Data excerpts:
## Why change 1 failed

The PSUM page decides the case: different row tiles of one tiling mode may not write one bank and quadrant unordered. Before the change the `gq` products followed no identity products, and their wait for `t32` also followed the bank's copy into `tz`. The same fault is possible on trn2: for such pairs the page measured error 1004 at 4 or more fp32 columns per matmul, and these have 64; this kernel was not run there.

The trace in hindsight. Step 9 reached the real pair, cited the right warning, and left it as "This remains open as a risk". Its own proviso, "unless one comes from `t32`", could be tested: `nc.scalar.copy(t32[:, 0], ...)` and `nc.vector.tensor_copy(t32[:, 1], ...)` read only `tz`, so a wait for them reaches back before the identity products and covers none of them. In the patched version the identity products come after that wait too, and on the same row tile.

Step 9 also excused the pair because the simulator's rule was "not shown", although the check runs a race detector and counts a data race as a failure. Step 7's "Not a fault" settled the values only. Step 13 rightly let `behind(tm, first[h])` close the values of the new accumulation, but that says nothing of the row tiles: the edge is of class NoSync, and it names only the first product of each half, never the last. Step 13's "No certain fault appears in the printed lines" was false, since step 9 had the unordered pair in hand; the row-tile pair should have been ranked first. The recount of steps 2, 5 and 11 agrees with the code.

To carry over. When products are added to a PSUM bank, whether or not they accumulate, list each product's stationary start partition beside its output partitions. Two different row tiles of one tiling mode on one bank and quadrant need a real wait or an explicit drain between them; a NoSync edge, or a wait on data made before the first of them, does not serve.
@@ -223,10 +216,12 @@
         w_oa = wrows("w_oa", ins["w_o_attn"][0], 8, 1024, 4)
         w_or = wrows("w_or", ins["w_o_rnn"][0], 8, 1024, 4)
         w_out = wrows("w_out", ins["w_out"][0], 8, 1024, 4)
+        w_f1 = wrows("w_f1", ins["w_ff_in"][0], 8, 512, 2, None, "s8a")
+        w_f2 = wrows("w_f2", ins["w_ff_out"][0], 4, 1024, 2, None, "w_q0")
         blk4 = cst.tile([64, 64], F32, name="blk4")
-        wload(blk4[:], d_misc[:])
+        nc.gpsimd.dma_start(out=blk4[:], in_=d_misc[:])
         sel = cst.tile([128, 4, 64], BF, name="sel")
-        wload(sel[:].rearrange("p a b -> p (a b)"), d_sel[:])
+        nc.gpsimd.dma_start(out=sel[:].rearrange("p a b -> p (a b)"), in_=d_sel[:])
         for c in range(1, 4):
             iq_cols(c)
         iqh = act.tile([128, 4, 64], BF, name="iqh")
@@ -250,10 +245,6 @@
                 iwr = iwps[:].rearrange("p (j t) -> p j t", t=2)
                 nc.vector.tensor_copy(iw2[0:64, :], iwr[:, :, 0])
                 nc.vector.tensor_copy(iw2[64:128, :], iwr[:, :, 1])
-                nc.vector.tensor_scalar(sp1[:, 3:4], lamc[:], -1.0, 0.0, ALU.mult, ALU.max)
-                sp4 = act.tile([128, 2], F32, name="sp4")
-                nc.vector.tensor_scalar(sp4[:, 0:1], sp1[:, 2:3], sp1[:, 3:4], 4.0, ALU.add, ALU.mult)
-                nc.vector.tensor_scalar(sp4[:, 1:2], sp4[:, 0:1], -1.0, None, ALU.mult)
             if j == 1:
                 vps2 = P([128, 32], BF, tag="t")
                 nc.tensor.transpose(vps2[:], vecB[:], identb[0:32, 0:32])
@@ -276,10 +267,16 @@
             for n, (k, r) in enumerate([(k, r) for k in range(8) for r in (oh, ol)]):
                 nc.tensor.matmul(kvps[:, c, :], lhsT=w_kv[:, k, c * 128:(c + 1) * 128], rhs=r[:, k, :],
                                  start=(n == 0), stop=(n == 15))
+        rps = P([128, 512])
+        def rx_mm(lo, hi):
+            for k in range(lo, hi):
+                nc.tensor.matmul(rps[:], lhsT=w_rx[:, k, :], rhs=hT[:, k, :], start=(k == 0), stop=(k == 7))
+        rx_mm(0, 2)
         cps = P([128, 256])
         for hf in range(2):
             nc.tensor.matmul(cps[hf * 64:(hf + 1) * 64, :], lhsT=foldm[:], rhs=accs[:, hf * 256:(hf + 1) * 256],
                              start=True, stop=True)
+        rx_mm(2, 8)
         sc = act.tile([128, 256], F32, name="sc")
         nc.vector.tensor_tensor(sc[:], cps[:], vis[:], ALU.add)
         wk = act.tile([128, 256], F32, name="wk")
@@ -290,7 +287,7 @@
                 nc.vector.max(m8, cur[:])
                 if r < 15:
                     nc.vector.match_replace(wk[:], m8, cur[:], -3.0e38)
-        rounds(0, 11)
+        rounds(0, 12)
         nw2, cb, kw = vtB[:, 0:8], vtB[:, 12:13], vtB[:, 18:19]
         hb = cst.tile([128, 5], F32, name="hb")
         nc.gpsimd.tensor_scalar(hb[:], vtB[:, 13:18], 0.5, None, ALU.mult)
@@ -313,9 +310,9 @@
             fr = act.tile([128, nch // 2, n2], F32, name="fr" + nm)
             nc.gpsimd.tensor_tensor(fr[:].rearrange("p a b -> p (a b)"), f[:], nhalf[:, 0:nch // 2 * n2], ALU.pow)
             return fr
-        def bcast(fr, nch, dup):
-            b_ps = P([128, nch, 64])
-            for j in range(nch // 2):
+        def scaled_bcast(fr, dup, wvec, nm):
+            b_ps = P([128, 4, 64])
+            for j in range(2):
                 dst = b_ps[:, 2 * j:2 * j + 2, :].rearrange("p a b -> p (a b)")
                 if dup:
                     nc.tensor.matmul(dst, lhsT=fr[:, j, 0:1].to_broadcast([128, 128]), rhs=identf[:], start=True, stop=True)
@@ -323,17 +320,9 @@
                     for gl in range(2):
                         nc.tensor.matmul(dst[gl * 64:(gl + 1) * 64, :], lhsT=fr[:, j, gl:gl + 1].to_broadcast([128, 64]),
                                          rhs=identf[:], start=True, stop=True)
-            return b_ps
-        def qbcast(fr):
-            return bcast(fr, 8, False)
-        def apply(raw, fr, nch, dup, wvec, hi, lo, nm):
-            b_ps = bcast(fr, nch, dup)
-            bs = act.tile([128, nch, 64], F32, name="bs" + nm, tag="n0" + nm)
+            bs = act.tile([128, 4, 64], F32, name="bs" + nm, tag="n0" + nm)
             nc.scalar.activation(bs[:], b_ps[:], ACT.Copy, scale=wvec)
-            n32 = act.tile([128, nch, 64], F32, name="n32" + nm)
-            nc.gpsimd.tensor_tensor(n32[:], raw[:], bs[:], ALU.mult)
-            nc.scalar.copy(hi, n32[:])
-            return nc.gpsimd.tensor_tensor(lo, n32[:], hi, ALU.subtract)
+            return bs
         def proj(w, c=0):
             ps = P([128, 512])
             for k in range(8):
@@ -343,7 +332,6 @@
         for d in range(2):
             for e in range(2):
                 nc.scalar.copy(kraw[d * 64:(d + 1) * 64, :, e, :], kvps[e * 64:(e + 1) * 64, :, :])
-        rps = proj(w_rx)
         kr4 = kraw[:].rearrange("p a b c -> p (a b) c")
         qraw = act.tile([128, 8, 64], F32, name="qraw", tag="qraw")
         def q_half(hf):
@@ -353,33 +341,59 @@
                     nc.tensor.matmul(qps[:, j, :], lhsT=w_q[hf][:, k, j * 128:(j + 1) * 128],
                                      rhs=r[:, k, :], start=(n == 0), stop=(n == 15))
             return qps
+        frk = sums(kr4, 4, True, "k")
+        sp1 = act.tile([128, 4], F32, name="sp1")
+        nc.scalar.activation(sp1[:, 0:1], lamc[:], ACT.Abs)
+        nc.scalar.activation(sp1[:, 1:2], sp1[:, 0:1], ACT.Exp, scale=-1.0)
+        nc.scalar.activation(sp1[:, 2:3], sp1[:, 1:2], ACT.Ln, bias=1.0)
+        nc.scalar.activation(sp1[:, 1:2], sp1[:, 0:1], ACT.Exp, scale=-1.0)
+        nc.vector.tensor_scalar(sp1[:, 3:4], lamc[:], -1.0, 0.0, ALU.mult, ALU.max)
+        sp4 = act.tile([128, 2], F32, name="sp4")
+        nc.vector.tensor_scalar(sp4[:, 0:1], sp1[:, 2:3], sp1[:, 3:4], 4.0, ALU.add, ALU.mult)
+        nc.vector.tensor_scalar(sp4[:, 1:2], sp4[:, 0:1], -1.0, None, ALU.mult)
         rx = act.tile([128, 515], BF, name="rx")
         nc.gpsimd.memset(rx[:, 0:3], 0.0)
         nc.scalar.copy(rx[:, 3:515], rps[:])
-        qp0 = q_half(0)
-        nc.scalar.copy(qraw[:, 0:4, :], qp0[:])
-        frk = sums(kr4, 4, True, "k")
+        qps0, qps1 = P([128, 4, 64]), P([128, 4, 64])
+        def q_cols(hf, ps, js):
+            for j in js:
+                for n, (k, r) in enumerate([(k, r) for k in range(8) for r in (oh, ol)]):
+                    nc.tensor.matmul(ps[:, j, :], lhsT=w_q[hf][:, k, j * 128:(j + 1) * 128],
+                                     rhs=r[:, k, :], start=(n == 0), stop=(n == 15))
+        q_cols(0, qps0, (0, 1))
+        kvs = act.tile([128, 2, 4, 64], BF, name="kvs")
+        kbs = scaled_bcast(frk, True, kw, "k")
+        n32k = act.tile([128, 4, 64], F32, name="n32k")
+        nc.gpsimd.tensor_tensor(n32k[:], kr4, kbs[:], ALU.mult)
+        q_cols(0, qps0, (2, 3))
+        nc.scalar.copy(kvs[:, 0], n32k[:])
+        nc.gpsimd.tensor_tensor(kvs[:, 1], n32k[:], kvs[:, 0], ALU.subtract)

* * *

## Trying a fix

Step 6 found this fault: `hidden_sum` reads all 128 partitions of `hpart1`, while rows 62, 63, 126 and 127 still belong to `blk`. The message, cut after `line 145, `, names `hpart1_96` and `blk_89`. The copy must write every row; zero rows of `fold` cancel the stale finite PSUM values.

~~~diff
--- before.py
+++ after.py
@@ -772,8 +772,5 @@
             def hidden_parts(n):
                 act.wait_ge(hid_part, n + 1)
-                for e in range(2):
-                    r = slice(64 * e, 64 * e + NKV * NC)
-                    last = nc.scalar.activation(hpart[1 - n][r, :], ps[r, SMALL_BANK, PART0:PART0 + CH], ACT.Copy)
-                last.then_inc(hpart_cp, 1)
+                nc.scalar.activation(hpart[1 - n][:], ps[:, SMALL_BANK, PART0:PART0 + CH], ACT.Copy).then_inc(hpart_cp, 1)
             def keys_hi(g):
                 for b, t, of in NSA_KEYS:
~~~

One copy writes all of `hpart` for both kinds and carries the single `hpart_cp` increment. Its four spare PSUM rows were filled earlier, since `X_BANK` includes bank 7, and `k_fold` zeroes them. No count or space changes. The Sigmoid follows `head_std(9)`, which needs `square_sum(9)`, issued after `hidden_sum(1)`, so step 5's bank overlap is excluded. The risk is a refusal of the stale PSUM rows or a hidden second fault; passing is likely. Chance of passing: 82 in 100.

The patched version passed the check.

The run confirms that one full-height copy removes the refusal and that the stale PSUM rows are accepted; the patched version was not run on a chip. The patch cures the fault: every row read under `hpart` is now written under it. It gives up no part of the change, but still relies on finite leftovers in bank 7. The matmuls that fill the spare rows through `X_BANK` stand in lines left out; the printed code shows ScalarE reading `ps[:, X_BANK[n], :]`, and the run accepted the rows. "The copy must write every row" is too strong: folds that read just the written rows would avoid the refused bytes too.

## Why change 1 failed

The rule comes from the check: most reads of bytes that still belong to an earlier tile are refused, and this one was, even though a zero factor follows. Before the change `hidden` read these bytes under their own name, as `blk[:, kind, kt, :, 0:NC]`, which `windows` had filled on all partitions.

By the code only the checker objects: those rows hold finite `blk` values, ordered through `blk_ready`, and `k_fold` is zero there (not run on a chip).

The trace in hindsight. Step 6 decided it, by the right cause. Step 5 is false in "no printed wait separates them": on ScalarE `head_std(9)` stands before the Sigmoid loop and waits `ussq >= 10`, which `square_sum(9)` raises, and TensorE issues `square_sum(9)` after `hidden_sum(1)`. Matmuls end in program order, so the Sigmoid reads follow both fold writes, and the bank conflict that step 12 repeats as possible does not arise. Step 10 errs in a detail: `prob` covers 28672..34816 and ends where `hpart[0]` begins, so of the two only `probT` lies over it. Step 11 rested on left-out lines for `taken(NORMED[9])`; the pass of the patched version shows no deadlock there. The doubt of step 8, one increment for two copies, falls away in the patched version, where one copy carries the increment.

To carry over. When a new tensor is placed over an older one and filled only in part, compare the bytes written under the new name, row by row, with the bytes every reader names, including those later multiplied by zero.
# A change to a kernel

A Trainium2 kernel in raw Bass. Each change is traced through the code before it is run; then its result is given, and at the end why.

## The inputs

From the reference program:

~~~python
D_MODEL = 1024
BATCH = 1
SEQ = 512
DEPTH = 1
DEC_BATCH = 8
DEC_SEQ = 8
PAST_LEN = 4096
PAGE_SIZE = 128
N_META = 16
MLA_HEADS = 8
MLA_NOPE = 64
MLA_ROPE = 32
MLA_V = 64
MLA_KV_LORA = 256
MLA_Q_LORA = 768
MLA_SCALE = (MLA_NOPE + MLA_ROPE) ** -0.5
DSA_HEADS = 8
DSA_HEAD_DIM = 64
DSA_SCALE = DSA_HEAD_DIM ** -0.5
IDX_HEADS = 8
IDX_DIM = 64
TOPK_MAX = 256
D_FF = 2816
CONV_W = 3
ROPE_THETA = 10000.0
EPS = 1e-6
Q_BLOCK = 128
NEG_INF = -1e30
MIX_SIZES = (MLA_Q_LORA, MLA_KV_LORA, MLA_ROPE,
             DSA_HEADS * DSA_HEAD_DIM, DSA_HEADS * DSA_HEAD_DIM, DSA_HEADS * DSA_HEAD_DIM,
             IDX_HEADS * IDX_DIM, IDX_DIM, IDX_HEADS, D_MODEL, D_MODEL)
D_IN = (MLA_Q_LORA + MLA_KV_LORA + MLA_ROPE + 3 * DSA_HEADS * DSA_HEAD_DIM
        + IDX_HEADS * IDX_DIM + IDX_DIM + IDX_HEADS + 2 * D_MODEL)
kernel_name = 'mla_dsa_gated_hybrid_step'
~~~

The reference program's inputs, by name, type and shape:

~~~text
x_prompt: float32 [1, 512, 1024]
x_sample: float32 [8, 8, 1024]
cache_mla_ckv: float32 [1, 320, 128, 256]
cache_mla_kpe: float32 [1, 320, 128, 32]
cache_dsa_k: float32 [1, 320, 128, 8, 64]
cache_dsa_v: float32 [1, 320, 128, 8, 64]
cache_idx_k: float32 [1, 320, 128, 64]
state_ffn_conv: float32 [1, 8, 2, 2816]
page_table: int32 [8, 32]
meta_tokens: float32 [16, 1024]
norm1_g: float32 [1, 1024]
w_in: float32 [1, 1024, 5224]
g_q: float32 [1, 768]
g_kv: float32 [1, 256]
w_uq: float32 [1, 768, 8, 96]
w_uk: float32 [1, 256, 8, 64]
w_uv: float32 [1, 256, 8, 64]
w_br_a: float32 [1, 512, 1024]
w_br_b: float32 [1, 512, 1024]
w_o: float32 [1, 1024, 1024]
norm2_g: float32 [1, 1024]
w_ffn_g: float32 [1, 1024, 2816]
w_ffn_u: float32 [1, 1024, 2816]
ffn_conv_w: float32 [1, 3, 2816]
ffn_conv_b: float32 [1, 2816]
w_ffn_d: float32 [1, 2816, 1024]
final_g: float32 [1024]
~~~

---

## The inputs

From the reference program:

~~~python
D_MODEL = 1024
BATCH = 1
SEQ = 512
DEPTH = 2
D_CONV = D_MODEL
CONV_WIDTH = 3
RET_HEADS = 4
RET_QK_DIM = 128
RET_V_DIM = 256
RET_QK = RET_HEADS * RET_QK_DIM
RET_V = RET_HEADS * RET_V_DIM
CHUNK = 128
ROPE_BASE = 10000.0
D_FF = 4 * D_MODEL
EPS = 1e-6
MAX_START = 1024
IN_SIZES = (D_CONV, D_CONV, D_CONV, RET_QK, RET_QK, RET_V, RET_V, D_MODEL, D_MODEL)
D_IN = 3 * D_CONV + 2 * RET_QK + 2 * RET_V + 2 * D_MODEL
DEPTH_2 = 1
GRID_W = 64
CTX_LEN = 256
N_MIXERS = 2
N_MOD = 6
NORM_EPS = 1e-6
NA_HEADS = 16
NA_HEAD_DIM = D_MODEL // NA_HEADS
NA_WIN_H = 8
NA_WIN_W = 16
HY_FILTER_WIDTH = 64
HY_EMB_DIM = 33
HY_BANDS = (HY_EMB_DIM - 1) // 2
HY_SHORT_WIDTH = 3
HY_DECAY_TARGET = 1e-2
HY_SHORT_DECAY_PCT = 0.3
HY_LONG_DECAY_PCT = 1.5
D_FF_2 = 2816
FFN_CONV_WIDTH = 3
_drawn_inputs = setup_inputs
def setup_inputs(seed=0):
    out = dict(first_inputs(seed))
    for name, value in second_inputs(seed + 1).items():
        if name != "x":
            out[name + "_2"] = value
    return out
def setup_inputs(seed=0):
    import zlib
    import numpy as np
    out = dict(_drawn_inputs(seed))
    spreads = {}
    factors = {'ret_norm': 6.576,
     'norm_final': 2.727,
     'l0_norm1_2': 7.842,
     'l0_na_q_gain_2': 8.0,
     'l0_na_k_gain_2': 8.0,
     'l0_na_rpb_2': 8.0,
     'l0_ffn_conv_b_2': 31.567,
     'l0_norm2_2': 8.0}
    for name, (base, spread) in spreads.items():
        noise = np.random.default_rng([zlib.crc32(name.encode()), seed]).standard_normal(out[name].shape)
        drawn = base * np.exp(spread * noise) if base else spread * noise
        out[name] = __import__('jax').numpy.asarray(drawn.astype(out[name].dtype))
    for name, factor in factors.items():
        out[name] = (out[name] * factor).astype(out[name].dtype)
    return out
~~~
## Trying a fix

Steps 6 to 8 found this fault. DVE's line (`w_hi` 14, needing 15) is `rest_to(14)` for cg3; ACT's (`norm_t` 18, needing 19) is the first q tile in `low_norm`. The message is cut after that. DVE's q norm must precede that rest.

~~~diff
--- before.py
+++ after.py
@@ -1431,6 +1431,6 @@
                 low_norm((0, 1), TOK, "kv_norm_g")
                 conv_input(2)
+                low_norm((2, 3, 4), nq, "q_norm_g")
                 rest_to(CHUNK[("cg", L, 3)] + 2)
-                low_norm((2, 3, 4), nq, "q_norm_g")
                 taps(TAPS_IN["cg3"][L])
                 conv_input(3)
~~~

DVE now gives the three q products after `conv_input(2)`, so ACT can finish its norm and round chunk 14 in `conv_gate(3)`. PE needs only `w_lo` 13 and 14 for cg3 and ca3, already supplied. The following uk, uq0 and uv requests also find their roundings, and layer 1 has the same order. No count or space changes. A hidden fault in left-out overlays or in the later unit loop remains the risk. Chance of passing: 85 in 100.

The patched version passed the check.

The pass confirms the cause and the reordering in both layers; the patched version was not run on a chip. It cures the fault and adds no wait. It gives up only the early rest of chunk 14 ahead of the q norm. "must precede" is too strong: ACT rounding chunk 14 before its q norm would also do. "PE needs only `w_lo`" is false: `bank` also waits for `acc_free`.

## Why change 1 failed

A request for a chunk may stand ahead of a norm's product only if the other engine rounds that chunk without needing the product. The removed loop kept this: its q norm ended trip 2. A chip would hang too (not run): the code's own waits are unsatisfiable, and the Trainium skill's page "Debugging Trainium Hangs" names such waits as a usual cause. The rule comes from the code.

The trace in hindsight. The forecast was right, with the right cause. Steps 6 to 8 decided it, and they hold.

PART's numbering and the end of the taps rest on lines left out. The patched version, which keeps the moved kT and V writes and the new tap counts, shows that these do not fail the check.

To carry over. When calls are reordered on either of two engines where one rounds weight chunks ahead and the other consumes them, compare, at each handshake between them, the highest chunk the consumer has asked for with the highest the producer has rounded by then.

WORK TASK:
For this exercise, repeat exactly the lines of the data above from the one with "out = dict(_drawn_inputs(seed))" down to the one with "for name, (base, spread)", both end lines included.

SOLUTION TO THIS TASK:
    out = dict(_drawn_inputs(seed))
    spreads = {}
    factors = {'ret_norm': 6.576,
     'norm_final': 2.727,
     'l0_norm1_2': 7.842,
     'l0_na_q_gain_2': 8.0,
     'l0_na_k_gain_2': 8.0,
     'l0_na_rpb_2': 8.0,
     'l0_ffn_conv_b_2': 31.567,
     'l0_norm2_2': 8.0}
    for name, (base, spread) in spreads.items():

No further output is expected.